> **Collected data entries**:
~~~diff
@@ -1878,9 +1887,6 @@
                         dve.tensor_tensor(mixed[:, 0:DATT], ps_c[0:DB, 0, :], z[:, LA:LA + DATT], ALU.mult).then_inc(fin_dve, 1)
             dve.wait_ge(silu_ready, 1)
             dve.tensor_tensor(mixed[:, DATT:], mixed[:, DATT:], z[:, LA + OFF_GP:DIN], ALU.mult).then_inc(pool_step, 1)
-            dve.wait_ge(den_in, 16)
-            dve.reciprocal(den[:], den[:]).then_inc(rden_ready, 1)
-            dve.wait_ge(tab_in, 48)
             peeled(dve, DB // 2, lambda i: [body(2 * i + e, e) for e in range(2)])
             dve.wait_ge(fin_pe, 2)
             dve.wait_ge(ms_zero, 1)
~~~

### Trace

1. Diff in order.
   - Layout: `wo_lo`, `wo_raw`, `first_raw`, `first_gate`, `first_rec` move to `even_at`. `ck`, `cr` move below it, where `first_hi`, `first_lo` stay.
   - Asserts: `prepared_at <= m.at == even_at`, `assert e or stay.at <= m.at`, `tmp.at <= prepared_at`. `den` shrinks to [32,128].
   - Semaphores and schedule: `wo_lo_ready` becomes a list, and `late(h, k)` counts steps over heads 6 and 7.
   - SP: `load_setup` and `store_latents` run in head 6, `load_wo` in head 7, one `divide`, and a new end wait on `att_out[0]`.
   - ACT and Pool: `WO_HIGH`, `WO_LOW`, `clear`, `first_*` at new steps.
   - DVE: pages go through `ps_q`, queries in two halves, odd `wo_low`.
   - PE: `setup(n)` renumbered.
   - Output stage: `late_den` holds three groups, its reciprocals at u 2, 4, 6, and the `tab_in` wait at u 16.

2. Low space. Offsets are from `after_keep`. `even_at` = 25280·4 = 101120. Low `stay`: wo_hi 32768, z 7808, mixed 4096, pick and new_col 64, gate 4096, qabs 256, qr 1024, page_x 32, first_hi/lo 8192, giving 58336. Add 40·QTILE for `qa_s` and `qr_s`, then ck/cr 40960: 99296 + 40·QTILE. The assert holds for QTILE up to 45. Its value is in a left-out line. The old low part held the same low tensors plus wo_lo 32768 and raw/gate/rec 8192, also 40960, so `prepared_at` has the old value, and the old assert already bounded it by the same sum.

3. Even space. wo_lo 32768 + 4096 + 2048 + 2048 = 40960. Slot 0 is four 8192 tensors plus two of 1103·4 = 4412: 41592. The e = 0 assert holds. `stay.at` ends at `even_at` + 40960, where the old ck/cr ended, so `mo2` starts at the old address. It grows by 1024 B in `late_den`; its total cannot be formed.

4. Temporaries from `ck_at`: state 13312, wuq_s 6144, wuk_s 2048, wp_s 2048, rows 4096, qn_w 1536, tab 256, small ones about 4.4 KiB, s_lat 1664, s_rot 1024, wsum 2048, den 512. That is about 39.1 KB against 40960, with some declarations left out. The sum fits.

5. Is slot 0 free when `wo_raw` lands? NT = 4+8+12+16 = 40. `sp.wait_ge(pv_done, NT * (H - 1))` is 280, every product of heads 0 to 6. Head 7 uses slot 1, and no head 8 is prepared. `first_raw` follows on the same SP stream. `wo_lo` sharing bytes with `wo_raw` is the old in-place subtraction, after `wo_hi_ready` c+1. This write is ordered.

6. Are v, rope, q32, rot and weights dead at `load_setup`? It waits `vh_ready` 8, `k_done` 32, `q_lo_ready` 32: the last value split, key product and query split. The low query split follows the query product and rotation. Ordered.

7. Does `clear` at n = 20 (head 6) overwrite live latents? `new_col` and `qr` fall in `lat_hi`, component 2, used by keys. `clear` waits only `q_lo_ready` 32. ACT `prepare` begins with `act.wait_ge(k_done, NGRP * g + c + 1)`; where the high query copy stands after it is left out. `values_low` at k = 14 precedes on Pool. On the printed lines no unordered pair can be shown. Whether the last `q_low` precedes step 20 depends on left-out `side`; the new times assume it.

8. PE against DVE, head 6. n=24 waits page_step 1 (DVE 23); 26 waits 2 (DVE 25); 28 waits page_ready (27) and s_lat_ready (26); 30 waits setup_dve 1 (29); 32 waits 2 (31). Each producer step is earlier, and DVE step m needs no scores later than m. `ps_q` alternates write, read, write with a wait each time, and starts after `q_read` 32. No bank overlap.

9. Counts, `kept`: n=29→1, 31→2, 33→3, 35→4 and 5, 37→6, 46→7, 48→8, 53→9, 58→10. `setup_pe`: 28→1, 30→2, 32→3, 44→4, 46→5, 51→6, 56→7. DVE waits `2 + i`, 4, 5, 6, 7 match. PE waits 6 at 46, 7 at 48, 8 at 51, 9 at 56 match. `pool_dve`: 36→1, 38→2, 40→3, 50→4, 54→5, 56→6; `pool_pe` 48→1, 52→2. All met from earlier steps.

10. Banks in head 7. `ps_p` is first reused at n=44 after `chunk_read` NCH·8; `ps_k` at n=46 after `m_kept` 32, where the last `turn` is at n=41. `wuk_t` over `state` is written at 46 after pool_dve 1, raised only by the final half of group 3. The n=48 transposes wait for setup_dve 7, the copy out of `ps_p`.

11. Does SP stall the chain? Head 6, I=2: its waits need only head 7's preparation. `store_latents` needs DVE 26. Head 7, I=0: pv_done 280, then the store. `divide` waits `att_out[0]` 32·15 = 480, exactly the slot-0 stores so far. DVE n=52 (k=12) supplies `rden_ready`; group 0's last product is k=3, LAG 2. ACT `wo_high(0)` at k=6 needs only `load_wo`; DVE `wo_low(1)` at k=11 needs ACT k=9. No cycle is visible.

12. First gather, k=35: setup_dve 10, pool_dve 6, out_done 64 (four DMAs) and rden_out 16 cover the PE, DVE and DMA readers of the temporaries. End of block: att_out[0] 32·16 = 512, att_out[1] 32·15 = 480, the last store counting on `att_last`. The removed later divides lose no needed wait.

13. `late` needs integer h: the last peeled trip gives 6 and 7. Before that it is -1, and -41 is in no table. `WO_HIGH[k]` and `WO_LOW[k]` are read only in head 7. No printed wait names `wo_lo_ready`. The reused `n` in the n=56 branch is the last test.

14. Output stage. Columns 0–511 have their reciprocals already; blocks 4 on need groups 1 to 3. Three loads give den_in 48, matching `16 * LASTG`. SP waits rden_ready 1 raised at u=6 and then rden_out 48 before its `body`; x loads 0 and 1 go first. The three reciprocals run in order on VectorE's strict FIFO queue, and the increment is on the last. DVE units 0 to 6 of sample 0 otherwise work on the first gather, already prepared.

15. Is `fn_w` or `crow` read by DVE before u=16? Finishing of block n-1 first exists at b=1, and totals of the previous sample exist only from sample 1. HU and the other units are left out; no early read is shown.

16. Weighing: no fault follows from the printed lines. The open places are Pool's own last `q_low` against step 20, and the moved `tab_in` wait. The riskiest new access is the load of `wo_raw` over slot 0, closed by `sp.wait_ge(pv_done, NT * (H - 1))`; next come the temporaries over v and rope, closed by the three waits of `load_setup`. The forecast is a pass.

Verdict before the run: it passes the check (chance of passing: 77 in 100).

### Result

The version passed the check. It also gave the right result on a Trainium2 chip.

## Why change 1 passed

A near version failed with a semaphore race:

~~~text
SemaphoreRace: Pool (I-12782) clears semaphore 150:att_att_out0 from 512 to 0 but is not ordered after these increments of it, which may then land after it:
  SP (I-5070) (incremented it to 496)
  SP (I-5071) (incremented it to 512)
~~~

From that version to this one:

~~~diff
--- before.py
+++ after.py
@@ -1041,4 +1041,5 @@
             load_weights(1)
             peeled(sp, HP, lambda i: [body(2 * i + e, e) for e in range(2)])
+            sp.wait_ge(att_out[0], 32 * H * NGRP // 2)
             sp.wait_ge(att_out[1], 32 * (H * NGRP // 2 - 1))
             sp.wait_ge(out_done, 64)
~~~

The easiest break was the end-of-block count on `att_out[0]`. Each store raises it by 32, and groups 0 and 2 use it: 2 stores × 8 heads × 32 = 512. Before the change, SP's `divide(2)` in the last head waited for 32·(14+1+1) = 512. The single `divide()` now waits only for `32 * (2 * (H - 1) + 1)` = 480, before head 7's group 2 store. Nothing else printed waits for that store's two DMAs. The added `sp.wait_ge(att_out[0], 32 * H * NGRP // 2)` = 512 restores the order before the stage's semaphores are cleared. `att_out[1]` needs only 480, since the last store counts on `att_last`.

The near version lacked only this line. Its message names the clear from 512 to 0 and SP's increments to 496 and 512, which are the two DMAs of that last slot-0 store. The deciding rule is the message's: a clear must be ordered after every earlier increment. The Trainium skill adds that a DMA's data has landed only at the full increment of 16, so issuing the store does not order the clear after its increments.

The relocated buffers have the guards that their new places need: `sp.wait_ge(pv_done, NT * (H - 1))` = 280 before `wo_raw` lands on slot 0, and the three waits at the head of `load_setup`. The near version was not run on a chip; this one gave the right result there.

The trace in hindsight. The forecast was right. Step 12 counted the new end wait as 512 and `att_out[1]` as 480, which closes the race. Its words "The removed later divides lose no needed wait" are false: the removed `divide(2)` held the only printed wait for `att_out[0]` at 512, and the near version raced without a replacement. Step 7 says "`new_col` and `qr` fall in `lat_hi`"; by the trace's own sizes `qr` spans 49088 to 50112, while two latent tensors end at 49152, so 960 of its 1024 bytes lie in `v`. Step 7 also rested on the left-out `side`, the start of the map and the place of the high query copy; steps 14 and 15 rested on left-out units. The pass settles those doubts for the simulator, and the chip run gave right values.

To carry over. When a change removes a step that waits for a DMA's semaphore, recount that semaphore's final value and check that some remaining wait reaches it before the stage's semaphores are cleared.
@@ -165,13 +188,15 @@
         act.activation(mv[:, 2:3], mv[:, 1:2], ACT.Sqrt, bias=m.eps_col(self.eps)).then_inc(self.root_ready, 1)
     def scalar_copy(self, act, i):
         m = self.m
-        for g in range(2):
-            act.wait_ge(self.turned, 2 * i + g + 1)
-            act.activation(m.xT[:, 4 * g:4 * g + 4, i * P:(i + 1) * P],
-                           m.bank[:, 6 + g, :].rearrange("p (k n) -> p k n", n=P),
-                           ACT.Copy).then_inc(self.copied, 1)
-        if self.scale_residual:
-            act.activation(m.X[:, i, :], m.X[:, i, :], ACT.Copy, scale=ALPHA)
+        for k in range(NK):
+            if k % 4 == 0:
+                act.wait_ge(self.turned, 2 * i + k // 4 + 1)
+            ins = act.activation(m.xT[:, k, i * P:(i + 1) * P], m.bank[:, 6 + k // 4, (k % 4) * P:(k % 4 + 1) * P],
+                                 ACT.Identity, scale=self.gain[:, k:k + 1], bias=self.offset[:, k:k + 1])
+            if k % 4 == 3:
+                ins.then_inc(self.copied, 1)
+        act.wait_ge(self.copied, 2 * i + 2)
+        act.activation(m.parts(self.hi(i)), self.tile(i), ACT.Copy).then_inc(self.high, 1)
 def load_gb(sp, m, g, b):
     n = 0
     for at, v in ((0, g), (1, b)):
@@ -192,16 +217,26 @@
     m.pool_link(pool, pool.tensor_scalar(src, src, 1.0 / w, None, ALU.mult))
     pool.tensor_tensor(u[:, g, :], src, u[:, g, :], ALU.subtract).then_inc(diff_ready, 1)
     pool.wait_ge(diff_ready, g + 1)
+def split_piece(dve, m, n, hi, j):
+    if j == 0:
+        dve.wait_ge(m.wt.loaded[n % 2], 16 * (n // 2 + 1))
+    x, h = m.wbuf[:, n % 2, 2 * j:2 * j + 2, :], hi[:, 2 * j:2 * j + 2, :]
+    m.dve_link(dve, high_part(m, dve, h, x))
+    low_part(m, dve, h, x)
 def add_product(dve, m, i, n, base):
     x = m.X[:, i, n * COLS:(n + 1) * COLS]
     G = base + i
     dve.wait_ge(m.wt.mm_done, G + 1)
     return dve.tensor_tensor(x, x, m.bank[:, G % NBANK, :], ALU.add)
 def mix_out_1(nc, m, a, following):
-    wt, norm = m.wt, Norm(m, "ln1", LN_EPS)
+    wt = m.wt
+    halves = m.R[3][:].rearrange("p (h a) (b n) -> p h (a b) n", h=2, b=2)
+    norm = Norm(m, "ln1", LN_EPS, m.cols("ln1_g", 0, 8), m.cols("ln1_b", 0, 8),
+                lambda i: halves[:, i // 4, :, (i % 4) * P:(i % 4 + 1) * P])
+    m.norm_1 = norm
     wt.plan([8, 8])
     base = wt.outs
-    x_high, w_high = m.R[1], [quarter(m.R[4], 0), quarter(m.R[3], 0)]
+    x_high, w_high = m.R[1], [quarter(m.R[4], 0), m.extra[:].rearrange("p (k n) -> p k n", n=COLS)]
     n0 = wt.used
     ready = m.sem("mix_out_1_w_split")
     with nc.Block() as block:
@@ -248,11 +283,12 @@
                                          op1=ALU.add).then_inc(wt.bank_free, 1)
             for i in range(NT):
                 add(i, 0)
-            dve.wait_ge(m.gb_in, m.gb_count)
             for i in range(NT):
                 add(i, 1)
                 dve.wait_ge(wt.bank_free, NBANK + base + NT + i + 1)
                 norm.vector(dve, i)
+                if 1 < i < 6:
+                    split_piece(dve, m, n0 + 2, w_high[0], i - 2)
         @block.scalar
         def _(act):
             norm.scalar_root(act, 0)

> **Work to complete**: Reproduce the lines above, beginning at the line with "- DVE: pages" and stopping after the line with "wait at u 16.", exactly as they are.

> **Answer below**:
   - DVE: pages go through `ps_q`, queries in two halves, odd `wo_low`.
   - PE: `setup(n)` renumbered.
   - Output stage: `late_den` holds three groups, its reciprocals at u 2, 4, 6, and the `tab_in` wait at u 16.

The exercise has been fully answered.